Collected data
★ ★ ★ ★ ★
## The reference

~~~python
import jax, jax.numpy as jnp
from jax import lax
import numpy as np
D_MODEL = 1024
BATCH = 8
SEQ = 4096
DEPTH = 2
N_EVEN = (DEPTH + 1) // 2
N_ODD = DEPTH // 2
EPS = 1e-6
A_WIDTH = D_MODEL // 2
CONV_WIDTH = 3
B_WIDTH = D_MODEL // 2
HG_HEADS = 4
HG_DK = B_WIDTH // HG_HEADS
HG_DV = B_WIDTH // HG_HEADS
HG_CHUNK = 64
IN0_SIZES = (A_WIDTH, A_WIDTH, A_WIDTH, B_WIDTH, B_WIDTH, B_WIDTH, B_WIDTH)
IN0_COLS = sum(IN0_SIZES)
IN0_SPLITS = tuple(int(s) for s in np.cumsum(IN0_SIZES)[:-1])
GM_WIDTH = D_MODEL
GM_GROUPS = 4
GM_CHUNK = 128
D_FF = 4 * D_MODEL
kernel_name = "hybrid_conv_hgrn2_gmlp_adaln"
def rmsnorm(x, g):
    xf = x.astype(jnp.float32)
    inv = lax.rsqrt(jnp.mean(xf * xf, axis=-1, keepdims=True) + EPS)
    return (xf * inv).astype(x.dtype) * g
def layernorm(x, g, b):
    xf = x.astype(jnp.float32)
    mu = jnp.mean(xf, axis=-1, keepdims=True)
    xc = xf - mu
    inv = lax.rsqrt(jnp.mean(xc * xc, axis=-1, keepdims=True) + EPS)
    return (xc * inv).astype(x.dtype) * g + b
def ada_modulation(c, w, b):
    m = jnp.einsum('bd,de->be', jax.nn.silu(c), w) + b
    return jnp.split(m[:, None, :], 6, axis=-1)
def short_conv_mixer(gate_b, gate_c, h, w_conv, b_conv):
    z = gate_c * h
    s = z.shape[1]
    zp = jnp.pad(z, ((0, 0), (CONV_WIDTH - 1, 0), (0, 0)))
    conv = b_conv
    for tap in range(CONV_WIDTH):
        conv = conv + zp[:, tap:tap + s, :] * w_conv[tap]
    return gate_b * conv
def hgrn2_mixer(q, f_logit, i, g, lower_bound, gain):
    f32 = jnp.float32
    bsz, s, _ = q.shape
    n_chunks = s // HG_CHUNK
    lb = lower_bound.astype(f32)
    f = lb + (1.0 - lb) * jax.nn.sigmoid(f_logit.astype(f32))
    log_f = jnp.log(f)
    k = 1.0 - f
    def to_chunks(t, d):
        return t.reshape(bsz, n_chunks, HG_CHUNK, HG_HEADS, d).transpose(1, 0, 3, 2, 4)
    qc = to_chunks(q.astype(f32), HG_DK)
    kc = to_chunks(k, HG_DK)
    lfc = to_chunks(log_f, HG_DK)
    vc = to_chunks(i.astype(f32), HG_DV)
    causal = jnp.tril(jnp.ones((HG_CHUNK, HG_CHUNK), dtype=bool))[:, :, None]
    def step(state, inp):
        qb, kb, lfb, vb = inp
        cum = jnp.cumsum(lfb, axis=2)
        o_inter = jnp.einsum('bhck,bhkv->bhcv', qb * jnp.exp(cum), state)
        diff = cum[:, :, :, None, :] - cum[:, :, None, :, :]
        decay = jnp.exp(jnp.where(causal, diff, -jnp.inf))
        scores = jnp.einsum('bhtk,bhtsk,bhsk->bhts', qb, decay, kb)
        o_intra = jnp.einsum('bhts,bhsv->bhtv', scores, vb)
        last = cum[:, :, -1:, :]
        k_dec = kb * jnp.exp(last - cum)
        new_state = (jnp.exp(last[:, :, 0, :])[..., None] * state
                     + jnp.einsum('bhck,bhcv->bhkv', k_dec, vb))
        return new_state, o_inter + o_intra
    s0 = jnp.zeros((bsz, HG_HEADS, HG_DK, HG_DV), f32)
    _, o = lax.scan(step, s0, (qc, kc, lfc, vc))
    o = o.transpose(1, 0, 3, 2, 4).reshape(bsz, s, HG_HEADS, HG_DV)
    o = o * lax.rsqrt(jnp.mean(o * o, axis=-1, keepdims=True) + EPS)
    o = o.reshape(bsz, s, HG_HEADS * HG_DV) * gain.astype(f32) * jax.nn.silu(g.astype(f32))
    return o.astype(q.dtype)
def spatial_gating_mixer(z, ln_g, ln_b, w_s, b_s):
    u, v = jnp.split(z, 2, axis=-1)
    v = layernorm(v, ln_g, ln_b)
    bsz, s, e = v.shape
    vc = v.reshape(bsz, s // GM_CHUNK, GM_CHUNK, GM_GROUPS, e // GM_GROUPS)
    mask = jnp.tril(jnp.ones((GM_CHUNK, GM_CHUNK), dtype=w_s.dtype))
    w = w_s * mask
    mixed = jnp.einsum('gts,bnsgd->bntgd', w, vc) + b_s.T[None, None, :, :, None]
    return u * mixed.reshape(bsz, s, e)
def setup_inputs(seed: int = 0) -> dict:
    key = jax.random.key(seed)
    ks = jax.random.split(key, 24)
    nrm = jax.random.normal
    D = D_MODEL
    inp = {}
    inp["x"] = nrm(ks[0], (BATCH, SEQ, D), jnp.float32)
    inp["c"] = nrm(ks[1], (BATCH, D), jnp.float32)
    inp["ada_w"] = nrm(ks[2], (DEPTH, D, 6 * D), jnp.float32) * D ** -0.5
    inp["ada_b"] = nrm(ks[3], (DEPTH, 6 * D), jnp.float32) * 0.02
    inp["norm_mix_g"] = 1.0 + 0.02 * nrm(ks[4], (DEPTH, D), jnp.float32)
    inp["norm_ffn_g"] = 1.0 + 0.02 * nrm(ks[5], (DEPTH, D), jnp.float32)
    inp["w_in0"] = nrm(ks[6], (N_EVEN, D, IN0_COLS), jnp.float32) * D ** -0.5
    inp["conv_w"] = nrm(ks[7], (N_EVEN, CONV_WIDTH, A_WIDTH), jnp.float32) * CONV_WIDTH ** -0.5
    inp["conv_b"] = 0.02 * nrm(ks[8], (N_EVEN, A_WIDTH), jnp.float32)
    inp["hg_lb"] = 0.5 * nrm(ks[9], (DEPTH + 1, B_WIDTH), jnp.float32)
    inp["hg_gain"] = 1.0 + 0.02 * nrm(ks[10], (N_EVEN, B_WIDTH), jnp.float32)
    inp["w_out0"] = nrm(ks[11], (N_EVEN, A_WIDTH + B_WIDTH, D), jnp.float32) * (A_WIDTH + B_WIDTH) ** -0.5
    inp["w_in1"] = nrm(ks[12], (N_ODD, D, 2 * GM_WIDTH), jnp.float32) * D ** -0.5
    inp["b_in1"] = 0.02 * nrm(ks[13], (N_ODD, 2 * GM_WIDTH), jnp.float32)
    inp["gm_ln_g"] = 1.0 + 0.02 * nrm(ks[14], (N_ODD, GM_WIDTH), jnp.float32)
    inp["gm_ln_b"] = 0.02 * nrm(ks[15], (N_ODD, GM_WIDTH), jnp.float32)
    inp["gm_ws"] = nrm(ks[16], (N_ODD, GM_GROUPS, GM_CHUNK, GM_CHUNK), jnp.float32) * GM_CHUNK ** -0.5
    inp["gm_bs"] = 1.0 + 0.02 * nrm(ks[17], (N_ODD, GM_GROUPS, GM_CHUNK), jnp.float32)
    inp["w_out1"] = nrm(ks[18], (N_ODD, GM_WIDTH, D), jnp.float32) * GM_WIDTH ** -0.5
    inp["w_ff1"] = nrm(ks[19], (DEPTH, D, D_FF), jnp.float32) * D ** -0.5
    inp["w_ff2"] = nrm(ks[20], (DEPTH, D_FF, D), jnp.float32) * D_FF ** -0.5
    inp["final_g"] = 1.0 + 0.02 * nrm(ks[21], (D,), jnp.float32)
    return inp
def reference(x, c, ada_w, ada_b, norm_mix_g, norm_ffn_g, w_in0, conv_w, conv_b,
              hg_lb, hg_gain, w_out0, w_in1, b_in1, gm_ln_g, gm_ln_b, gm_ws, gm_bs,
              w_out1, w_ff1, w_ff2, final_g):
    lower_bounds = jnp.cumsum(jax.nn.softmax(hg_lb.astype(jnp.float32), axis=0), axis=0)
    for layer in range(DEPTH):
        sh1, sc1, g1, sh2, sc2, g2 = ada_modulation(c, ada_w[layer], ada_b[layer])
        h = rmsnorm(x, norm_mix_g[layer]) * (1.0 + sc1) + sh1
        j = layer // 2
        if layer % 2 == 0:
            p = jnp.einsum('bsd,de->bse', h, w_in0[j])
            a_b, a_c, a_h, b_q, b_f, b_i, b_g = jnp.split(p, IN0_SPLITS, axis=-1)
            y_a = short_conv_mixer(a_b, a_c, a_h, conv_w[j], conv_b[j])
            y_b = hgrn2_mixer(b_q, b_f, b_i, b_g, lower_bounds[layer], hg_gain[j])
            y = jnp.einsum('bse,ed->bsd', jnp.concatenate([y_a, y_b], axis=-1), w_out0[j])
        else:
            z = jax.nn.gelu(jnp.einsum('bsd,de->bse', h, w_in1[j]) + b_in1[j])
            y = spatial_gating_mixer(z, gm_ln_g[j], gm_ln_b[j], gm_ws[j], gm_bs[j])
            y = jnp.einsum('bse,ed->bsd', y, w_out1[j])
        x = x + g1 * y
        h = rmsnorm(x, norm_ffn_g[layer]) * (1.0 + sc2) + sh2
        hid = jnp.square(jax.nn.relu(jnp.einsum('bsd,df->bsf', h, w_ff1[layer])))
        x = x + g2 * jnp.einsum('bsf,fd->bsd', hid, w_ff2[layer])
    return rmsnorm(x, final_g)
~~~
★ ★ ★ ★ ★
Your answer must be the lines from the first line of the entries above through the line that contains "mu = jnp.mean(xf, axis=-1, keepdims=True)", written out exactly.

## The reference

~~~python
import jax, jax.numpy as jnp
from jax import lax
import numpy as np
D_MODEL = 1024
BATCH = 8
SEQ = 4096
DEPTH = 2
N_EVEN = (DEPTH + 1) // 2
N_ODD = DEPTH // 2
EPS = 1e-6
A_WIDTH = D_MODEL // 2
CONV_WIDTH = 3
B_WIDTH = D_MODEL // 2
HG_HEADS = 4
HG_DK = B_WIDTH // HG_HEADS
HG_DV = B_WIDTH // HG_HEADS
HG_CHUNK = 64
IN0_SIZES = (A_WIDTH, A_WIDTH, A_WIDTH, B_WIDTH, B_WIDTH, B_WIDTH, B_WIDTH)
IN0_COLS = sum(IN0_SIZES)
IN0_SPLITS = tuple(int(s) for s in np.cumsum(IN0_SIZES)[:-1])
GM_WIDTH = D_MODEL
GM_GROUPS = 4
GM_CHUNK = 128
D_FF = 4 * D_MODEL
kernel_name = "hybrid_conv_hgrn2_gmlp_adaln"
def rmsnorm(x, g):
    xf = x.astype(jnp.float32)
    inv = lax.rsqrt(jnp.mean(xf * xf, axis=-1, keepdims=True) + EPS)
    return (xf * inv).astype(x.dtype) * g
def layernorm(x, g, b):
    xf = x.astype(jnp.float32)
    mu = jnp.mean(xf, axis=-1, keepdims=True)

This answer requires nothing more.